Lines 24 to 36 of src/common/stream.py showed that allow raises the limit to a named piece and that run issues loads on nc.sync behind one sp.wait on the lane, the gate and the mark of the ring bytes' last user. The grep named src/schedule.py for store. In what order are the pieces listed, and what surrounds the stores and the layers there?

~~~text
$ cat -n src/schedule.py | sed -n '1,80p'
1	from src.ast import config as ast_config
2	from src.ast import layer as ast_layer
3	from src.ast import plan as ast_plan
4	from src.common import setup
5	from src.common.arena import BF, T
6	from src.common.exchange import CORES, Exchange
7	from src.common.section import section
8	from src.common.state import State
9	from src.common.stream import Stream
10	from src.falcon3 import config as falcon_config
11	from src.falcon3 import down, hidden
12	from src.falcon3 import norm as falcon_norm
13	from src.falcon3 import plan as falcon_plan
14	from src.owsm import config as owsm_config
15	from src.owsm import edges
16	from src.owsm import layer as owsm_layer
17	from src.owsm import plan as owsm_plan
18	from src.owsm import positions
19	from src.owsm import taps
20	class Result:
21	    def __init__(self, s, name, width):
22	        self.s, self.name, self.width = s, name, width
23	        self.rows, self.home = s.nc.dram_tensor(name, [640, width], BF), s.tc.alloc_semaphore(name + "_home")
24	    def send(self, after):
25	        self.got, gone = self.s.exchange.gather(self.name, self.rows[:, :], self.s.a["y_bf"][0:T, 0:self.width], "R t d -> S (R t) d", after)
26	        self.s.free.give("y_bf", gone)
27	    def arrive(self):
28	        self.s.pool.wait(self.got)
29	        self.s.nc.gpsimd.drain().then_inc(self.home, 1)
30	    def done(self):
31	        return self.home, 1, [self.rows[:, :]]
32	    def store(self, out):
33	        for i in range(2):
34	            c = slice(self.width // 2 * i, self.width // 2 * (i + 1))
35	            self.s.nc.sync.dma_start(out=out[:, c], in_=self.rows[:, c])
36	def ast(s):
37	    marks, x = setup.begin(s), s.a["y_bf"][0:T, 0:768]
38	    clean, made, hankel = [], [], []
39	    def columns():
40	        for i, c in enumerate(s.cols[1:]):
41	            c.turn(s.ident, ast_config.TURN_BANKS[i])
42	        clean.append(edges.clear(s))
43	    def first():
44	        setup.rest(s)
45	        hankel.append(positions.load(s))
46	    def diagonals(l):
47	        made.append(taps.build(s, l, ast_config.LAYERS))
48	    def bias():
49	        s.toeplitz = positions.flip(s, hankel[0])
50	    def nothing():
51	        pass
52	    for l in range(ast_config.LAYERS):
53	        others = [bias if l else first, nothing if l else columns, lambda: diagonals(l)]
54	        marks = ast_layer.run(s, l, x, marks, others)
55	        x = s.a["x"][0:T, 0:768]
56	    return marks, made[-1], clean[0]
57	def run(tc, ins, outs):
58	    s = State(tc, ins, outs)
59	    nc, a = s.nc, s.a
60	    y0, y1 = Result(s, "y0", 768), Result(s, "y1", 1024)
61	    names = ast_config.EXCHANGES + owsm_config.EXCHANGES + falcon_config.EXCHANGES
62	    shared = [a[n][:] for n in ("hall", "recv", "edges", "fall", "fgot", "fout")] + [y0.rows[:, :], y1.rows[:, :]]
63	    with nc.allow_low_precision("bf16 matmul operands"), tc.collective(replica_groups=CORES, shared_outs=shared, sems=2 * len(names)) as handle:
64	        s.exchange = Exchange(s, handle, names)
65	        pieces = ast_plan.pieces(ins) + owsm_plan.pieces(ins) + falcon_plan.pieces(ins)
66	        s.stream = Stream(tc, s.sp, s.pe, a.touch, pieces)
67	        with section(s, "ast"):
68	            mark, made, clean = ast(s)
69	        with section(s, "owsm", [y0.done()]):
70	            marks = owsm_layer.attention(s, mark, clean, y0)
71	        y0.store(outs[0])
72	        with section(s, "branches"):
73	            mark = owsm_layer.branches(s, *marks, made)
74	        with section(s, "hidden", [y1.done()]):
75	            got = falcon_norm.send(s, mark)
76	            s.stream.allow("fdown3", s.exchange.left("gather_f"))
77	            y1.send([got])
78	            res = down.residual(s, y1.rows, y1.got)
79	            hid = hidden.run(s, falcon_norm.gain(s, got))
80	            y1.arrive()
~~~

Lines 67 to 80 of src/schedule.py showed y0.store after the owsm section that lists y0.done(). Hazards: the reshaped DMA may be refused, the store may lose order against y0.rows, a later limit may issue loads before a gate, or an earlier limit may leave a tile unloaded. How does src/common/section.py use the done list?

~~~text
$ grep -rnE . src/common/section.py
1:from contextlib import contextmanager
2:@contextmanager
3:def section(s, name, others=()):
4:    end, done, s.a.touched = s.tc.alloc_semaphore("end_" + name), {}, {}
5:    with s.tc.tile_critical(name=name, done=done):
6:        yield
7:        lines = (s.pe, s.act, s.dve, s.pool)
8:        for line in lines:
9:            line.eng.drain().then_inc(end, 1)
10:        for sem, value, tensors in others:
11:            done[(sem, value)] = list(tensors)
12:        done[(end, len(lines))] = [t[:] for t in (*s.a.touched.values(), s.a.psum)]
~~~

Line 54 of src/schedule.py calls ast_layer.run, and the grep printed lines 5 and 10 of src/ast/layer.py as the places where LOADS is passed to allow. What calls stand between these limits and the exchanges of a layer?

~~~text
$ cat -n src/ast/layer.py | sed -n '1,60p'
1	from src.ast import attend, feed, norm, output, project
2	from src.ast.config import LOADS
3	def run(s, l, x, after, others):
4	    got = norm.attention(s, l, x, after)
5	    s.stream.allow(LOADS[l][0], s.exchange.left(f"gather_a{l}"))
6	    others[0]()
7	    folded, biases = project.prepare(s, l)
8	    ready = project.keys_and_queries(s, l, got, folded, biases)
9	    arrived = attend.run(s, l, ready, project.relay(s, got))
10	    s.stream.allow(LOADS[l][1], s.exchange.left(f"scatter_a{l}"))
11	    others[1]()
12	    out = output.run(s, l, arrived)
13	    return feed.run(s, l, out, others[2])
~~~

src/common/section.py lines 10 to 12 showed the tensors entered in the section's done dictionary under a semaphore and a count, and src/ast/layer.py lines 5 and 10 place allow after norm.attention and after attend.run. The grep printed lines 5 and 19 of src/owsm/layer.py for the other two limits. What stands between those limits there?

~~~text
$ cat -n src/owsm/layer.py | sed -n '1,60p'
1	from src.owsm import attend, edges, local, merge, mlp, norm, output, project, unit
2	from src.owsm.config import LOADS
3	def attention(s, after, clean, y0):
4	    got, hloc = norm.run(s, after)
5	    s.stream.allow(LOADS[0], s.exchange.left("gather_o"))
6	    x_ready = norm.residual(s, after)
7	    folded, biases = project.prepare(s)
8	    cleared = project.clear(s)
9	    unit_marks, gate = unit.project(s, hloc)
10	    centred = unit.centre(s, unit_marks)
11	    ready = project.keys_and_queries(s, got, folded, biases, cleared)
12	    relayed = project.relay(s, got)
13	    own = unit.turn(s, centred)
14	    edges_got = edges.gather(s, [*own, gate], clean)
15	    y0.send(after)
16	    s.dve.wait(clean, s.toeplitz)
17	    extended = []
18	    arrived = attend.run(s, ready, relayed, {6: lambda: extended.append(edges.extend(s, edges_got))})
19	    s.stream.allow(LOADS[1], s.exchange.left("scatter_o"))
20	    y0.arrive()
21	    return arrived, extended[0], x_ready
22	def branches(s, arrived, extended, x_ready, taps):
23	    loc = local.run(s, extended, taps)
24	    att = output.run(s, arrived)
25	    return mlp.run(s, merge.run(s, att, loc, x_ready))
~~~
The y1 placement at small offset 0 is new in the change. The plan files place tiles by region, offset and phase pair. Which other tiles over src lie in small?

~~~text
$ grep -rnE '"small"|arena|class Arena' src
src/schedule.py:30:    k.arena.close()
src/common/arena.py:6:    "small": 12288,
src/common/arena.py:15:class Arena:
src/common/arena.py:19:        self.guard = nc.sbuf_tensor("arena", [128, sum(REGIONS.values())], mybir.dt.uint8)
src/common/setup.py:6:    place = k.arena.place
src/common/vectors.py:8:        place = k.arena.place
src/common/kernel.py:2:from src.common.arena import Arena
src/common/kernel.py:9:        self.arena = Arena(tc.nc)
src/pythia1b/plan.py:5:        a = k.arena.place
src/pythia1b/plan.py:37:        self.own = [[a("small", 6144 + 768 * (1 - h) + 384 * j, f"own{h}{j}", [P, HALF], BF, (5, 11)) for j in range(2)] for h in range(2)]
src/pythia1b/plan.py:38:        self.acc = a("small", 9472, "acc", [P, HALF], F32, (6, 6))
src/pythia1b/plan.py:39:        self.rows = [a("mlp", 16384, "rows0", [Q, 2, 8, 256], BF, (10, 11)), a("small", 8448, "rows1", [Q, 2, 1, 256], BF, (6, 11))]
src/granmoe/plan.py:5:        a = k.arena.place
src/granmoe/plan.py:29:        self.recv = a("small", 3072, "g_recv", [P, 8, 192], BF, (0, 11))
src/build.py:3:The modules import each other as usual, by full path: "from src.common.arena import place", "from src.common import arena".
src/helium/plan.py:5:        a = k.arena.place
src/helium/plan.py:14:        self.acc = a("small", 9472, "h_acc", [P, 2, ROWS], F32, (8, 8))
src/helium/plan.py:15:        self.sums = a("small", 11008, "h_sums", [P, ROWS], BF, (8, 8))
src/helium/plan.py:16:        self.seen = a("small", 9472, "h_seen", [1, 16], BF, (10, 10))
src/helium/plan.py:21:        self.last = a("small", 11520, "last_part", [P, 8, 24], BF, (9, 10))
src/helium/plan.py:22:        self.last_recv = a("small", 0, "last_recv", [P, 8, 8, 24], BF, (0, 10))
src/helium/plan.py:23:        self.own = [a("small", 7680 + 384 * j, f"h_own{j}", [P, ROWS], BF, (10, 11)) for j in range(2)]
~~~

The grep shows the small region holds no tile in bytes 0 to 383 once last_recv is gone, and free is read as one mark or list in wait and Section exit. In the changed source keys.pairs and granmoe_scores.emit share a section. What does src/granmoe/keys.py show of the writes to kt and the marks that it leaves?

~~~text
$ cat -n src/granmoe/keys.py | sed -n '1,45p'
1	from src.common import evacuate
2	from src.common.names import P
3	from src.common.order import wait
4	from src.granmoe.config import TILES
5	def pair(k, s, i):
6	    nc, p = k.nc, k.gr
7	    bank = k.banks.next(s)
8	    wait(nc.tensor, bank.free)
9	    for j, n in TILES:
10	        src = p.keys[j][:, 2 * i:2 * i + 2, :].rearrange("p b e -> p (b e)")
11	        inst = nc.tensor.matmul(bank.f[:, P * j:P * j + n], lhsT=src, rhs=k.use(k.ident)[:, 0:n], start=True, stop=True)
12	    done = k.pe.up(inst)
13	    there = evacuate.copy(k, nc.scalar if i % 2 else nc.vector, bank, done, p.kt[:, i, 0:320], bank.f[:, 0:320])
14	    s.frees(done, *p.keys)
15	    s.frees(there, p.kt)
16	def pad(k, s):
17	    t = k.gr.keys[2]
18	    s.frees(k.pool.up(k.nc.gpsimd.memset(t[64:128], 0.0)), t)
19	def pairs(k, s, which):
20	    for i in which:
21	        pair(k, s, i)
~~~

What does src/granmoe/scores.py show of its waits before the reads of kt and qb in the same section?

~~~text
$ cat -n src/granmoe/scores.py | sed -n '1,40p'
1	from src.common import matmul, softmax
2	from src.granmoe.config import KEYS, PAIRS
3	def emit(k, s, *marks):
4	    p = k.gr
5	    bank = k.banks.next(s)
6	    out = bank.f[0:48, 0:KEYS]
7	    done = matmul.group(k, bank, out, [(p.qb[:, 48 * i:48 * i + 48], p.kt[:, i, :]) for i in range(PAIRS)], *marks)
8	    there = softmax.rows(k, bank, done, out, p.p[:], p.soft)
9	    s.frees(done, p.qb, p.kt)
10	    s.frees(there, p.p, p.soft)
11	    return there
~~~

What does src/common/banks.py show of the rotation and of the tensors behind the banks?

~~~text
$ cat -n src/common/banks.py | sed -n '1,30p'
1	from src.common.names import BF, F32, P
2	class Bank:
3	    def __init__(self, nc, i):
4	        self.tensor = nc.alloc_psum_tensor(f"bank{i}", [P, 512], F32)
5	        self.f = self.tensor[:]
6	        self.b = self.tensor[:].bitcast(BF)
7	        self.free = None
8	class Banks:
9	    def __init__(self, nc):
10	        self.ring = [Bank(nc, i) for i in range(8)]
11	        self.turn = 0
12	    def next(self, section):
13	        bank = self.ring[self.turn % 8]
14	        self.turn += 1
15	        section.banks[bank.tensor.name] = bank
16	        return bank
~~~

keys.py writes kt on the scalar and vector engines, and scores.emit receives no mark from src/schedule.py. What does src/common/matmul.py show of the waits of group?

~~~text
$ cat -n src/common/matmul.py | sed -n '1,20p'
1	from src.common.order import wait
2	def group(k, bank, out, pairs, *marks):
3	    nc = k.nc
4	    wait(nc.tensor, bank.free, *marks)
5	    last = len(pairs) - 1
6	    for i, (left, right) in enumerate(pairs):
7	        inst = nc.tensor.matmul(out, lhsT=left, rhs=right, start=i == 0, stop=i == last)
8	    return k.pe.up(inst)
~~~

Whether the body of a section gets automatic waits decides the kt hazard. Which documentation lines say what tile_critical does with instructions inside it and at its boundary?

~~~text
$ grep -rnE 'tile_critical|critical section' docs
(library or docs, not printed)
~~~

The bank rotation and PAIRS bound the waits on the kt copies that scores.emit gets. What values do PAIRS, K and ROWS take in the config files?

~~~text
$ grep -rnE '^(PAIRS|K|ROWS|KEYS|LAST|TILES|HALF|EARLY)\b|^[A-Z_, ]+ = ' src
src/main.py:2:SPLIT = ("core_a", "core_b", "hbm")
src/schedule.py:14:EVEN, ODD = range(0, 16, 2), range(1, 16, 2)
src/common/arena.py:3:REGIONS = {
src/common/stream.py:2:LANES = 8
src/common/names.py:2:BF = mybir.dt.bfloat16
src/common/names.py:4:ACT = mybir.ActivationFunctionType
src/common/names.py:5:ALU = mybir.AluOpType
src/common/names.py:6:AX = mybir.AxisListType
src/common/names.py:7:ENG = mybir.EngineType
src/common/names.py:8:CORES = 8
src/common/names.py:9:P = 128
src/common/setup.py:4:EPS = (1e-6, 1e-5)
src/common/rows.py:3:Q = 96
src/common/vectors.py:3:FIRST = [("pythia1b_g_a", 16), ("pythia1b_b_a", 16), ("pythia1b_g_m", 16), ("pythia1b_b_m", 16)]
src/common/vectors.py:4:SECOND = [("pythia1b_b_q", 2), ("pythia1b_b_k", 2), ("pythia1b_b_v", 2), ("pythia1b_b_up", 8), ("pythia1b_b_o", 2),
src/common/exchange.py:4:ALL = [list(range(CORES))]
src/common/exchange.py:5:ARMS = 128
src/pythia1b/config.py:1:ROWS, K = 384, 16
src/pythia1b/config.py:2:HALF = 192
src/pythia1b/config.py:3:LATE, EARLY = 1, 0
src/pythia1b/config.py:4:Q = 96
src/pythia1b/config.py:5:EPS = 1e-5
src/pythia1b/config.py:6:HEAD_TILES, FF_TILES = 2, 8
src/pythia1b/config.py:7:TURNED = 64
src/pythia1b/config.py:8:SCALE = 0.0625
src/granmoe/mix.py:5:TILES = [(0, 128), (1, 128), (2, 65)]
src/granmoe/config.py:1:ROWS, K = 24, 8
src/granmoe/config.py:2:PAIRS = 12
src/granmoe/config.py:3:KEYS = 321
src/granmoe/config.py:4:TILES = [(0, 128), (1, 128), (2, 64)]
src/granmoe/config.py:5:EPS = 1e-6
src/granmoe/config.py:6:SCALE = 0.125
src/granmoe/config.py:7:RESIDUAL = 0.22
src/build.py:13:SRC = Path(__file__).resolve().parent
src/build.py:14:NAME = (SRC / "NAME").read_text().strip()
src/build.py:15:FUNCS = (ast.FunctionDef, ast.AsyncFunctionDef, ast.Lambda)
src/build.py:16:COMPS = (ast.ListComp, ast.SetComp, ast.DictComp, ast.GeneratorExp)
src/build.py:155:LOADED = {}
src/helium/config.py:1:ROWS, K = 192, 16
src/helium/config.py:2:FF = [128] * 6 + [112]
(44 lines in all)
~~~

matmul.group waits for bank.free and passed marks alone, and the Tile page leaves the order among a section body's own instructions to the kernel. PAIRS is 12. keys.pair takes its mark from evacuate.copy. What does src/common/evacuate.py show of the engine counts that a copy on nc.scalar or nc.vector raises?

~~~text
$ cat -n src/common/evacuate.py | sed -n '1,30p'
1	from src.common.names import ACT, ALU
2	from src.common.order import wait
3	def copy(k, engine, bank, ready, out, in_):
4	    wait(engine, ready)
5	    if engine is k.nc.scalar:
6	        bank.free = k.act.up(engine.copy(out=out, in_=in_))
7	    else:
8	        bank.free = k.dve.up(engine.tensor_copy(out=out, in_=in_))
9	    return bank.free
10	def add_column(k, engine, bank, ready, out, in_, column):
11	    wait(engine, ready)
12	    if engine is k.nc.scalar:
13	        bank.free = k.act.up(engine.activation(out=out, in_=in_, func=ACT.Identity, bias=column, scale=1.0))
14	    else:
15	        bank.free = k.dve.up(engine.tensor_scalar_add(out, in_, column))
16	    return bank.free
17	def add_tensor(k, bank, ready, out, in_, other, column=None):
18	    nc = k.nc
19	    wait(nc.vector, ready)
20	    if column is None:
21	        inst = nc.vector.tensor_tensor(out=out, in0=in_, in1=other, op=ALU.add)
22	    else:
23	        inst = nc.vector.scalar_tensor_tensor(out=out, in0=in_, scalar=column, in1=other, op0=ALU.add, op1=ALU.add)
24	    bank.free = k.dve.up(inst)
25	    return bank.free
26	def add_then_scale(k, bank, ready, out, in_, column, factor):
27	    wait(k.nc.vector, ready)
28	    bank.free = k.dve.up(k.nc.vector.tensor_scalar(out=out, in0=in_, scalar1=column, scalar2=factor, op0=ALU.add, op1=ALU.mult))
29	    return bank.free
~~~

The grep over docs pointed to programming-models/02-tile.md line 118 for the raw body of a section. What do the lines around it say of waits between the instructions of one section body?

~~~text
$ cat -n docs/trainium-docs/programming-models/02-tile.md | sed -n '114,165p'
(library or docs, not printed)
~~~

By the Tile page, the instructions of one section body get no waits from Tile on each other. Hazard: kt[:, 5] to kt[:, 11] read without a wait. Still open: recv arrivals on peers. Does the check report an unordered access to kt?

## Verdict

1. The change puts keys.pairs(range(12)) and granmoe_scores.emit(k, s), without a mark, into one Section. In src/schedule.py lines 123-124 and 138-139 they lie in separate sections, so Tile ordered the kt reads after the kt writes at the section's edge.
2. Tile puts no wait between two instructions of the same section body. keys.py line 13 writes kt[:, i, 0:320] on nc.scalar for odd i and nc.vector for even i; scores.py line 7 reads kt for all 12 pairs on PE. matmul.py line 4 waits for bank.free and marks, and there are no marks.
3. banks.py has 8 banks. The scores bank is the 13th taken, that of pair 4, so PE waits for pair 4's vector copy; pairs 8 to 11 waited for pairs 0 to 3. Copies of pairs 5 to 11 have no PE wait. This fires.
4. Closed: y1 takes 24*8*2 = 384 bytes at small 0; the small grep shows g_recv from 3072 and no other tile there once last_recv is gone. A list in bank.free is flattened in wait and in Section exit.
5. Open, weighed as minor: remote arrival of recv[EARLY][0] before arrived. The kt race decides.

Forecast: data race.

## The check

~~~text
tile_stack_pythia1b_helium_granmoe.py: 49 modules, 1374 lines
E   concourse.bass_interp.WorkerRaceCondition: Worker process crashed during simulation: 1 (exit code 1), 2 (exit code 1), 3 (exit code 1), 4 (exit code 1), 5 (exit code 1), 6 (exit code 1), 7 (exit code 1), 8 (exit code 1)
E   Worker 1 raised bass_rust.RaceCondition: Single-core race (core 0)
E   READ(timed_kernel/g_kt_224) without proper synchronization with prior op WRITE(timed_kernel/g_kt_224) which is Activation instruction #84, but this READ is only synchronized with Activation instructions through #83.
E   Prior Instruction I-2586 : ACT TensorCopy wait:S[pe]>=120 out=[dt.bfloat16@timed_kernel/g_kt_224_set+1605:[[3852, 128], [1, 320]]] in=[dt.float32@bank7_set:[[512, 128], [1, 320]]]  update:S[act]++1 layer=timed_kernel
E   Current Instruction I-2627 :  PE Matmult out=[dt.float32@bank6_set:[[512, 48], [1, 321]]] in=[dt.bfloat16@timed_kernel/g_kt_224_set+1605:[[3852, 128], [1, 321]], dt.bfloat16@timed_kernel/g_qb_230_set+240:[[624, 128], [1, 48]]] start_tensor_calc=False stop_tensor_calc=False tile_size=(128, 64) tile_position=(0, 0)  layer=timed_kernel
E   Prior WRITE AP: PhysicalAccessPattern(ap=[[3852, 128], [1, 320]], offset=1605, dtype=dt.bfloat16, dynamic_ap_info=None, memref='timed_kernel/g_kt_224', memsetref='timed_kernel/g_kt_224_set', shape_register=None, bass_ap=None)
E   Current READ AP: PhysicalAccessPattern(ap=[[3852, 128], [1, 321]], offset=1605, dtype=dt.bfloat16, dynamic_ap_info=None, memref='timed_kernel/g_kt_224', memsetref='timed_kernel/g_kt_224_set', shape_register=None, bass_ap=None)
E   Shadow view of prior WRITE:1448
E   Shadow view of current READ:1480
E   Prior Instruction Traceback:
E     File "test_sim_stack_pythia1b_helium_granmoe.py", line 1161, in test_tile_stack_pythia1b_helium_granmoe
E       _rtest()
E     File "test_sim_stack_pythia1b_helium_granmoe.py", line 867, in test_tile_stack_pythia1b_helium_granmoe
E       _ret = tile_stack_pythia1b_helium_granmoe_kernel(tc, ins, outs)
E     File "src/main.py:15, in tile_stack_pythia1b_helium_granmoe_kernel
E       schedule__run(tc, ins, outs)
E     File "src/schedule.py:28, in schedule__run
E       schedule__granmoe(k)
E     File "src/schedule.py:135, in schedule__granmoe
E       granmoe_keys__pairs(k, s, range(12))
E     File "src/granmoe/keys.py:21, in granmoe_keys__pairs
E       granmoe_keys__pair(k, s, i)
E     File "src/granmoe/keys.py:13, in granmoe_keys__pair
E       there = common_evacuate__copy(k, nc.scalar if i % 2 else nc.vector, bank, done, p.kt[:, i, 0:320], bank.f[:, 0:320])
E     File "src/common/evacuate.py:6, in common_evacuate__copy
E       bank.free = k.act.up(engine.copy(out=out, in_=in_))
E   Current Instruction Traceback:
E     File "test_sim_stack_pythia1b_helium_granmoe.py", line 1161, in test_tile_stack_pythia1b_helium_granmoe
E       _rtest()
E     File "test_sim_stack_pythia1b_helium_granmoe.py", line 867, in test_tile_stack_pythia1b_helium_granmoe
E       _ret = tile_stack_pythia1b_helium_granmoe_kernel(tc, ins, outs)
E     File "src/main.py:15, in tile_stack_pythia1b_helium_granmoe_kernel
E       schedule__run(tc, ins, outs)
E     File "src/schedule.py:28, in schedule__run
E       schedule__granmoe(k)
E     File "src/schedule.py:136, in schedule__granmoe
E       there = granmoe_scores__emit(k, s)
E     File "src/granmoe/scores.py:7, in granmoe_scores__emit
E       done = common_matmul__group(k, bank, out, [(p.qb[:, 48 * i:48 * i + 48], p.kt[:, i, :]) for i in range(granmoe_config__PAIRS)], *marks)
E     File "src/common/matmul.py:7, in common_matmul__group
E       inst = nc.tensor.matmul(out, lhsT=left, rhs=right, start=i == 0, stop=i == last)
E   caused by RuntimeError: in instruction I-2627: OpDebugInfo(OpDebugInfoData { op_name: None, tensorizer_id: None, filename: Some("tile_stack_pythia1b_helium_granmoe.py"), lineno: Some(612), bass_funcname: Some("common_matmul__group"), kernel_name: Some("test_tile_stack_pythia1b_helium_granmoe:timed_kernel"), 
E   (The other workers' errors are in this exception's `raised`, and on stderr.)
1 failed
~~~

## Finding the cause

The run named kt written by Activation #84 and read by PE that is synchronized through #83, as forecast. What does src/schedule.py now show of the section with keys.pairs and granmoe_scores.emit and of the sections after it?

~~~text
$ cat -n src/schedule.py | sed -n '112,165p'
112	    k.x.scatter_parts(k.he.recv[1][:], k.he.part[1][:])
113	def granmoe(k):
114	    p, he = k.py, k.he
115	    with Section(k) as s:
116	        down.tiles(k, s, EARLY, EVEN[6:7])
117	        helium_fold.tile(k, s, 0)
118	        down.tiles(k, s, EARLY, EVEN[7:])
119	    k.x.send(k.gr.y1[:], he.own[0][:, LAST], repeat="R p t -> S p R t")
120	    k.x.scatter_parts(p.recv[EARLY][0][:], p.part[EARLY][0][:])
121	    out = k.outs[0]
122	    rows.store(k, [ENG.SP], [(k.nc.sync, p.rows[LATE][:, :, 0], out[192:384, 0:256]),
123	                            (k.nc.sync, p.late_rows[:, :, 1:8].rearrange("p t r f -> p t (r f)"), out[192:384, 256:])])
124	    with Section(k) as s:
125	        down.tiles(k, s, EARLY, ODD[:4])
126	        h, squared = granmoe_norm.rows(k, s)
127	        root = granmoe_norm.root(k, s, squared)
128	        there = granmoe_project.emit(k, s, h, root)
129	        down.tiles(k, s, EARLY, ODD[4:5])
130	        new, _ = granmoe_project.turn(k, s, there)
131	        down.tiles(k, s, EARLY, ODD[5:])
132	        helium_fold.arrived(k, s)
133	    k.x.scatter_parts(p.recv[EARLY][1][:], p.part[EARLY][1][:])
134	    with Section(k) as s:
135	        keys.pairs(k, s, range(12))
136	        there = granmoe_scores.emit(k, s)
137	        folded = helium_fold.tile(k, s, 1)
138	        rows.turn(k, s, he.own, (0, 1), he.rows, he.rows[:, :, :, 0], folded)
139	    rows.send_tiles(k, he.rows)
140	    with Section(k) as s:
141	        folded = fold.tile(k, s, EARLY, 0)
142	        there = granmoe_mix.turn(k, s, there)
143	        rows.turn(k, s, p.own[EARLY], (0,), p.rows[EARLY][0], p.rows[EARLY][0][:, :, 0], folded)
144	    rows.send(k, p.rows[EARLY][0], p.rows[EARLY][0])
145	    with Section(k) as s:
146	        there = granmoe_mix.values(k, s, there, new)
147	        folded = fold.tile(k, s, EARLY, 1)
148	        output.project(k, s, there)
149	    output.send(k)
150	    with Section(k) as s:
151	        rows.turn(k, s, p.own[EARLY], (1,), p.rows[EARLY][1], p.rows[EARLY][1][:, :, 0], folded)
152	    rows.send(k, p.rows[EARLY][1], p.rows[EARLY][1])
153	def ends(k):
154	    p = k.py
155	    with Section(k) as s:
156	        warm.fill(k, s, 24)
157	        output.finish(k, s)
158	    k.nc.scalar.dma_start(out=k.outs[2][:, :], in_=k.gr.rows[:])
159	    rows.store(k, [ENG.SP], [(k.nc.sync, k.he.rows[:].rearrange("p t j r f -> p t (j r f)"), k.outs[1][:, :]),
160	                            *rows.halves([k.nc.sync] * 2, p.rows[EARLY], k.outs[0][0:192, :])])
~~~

▶ Task instructions: Across the whole listing above, report each line that includes "hankel".

▶ Finished task:
38	    clean, made, hankel = [], [], []
45	        hankel.append(positions.load(s))
49	        s.toeplitz = positions.flip(s, hankel[0])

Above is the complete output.